_Assignment_. From the line containing "v_sb.reshape(bsz, seq, SB_HEADS, SB_HEAD_DIM))" through the final line of the records, reproduce every line exactly.

_Records drawn from a dataset_.

--- START ---

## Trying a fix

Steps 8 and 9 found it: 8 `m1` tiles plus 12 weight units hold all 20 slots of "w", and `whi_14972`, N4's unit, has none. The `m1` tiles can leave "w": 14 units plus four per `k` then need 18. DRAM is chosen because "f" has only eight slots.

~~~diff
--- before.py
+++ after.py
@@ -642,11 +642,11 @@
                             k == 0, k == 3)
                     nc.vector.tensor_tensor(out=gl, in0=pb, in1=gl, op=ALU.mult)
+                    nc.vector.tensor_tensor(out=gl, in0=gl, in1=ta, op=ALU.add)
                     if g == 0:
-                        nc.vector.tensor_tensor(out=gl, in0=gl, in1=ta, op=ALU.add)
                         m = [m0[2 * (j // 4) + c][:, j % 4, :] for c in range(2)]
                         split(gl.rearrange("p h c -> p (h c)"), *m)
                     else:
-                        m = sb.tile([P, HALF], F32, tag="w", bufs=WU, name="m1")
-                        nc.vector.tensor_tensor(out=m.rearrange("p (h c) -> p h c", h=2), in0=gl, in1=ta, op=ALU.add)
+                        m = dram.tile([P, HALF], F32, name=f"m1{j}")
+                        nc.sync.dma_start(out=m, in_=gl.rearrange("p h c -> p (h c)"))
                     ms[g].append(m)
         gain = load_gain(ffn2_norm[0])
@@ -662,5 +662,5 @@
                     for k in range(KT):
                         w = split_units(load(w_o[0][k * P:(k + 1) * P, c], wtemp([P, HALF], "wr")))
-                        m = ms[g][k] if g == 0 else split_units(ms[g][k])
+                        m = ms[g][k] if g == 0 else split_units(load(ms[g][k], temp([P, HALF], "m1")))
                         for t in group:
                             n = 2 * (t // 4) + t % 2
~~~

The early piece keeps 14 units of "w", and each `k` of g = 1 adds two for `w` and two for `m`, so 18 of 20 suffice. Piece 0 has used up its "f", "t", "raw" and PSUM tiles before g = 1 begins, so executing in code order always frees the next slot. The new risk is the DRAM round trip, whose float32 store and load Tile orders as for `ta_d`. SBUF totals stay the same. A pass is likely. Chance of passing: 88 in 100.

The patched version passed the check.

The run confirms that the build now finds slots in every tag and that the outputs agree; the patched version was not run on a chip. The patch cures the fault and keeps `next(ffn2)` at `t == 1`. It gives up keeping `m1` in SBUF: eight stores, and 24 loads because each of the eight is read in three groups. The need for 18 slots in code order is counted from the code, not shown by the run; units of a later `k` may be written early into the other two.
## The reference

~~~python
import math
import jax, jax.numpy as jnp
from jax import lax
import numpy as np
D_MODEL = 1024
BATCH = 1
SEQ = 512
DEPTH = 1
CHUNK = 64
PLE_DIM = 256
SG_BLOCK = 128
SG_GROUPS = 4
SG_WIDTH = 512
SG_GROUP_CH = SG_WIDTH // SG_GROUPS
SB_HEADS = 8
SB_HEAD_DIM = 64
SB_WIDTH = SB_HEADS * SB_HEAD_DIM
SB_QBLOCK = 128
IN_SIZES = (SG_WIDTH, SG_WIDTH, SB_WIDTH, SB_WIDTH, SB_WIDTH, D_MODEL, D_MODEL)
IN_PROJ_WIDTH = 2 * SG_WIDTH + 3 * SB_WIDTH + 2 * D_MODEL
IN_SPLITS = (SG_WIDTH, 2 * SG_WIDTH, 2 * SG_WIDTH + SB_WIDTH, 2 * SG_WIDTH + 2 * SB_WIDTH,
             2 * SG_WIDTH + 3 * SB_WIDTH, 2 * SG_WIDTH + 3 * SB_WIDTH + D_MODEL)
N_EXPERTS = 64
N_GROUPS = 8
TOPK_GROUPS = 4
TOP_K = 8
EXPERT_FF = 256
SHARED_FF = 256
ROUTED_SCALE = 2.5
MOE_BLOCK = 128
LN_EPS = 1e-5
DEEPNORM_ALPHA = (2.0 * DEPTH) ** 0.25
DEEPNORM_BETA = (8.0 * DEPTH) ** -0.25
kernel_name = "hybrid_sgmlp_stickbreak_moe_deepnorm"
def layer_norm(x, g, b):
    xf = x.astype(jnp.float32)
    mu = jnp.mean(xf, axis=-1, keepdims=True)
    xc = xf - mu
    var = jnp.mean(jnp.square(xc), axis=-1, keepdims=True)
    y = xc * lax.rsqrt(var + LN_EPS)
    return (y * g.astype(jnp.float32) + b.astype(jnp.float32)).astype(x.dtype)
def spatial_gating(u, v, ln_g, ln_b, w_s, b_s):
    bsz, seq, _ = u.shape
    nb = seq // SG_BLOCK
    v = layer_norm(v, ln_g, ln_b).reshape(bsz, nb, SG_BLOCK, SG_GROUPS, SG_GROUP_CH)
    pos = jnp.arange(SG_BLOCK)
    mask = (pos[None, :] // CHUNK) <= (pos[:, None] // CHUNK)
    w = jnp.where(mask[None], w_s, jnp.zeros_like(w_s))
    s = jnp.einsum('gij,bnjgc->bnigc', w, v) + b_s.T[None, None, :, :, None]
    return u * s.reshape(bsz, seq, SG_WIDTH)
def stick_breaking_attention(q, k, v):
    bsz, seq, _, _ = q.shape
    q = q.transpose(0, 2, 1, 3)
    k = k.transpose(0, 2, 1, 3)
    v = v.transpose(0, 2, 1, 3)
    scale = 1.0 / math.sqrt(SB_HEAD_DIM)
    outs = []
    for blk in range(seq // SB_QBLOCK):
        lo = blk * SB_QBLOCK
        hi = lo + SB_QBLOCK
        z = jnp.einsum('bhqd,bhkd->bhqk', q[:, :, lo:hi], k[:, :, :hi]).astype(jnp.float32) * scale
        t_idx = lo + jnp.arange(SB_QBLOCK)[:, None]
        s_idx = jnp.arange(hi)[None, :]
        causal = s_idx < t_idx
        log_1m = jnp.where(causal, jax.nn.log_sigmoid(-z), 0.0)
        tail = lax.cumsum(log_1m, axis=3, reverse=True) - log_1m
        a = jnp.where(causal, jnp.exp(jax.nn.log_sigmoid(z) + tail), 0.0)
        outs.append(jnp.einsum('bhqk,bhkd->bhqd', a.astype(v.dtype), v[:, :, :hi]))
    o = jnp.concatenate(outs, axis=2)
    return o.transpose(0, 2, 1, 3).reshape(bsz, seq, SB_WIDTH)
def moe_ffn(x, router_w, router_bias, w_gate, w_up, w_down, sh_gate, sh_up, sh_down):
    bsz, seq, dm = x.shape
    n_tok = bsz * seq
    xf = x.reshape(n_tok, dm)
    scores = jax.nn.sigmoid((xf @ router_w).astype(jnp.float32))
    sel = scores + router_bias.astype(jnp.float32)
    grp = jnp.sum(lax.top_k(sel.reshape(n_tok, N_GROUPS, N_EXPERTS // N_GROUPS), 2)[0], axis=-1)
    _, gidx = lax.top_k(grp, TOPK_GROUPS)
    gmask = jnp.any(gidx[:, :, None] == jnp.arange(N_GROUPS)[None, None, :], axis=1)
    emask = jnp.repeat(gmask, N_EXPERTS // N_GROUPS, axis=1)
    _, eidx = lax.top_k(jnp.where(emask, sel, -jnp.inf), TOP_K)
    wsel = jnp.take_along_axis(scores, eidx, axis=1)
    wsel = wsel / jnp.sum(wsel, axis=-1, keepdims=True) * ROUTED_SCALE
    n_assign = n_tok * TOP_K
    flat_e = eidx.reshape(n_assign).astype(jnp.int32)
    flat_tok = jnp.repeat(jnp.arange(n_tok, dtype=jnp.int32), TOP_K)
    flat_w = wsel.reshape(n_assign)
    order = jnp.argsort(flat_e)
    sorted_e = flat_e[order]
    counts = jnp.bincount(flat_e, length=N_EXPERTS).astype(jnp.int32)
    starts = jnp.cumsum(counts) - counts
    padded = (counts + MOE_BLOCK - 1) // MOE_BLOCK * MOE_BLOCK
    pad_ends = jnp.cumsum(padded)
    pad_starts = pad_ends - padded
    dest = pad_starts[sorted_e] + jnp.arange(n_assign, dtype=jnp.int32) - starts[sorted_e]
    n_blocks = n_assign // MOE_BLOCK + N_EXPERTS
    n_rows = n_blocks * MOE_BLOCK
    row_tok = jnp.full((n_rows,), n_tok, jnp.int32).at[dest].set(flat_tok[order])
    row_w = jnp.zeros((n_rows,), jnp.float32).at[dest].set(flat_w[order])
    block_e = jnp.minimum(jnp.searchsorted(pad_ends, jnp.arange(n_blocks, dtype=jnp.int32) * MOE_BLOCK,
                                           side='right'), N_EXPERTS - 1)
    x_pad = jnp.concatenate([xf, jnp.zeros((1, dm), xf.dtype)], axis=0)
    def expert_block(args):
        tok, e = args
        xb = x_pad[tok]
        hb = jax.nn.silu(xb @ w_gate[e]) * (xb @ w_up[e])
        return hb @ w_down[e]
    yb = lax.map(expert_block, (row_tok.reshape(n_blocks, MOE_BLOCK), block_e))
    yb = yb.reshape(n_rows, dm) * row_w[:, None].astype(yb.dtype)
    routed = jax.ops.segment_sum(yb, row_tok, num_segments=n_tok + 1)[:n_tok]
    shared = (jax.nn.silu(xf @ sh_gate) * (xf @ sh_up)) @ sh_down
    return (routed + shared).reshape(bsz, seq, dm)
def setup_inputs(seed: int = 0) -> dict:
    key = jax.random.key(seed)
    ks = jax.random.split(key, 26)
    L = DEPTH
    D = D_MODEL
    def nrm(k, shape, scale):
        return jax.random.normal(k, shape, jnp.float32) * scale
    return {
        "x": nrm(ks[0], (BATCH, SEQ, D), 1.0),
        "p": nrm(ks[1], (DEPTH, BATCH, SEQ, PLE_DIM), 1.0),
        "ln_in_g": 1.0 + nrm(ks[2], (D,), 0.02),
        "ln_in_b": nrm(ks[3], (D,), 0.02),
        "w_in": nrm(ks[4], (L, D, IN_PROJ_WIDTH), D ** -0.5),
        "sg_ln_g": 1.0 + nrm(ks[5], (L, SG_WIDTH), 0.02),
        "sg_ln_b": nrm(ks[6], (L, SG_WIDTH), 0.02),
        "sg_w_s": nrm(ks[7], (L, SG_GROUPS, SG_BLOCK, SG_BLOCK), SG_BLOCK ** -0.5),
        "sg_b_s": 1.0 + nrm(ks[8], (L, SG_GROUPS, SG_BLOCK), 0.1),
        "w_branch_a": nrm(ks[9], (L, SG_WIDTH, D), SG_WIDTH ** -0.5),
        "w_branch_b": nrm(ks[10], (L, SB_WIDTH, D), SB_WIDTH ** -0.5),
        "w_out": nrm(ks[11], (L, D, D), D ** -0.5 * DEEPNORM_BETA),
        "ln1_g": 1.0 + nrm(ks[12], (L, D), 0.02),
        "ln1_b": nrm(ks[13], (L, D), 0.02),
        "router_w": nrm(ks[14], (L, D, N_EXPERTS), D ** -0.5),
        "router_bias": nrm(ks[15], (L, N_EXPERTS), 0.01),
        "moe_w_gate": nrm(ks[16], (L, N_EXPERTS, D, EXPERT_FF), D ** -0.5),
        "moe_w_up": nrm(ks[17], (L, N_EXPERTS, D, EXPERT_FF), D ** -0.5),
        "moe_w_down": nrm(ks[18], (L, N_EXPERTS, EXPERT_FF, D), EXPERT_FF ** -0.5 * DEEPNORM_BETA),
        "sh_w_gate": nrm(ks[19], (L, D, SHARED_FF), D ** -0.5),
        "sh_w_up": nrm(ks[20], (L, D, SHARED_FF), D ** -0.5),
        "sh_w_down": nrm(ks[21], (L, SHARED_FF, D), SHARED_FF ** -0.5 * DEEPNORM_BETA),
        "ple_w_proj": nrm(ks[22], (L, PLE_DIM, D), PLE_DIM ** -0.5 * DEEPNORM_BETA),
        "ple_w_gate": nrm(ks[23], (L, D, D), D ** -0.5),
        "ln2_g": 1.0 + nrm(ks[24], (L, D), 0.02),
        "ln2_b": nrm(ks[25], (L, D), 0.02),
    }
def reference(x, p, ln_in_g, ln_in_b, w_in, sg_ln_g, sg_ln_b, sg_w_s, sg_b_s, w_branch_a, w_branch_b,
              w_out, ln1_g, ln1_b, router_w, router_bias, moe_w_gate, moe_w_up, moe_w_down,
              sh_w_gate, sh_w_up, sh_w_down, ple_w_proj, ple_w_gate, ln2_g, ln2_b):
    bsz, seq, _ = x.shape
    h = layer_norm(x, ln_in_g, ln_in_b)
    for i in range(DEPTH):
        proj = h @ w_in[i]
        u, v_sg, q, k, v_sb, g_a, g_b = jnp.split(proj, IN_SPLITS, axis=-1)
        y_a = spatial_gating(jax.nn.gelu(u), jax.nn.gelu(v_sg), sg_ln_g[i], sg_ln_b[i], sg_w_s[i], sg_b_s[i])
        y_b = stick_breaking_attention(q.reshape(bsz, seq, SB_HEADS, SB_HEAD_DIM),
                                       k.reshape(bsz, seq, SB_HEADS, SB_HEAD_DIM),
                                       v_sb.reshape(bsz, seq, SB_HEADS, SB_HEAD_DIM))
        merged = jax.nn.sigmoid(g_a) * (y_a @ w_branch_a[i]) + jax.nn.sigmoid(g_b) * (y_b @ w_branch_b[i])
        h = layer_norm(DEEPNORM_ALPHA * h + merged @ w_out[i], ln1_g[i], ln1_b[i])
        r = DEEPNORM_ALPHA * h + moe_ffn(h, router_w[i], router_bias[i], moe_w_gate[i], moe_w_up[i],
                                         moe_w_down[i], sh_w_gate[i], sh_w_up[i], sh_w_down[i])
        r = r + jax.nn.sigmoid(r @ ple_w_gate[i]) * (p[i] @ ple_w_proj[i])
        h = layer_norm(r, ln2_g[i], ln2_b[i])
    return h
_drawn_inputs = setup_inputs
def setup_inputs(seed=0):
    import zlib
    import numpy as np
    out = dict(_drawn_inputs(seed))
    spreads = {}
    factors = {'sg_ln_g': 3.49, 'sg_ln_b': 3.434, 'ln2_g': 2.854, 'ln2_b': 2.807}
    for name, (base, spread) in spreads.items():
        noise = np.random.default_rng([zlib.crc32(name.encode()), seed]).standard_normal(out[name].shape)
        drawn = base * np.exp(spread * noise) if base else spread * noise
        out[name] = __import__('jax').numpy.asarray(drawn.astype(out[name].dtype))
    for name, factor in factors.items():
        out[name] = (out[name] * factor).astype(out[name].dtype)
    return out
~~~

--- END ---

_Output for this task_.
                                       v_sb.reshape(bsz, seq, SB_HEADS, SB_HEAD_DIM))
        merged = jax.nn.sigmoid(g_a) * (y_a @ w_branch_a[i]) + jax.nn.sigmoid(g_b) * (y_b @ w_branch_b[i])
        h = layer_norm(DEEPNORM_ALPHA * h + merged @ w_out[i], ln1_g[i], ln1_b[i])
        r = DEEPNORM_ALPHA * h + moe_ffn(h, router_w[i], router_bias[i], moe_w_gate[i], moe_w_up[i],
                                         moe_w_down[i], sh_w_gate[i], sh_w_up[i], sh_w_down[i])
        r = r + jax.nn.sigmoid(r @ ple_w_gate[i]) * (p[i] @ ple_w_proj[i])
        h = layer_norm(r, ln2_g[i], ln2_b[i])
    return h
_drawn_inputs = setup_inputs
def setup_inputs(seed=0):
    import zlib
    import numpy as np
    out = dict(_drawn_inputs(seed))
    spreads = {}
    factors = {'sg_ln_g': 3.49, 'sg_ln_b': 3.434, 'ln2_g': 2.854, 'ln2_b': 2.807}
    for name, (base, spread) in spreads.items():
        noise = np.random.default_rng([zlib.crc32(name.encode()), seed]).standard_normal(out[name].shape)
        drawn = base * np.exp(spread * noise) if base else spread * noise
        out[name] = __import__('jax').numpy.asarray(drawn.astype(out[name].dtype))
    for name, factor in factors.items():
        out[name] = (out[name] * factor).astype(out[name].dtype)
    return out
~~~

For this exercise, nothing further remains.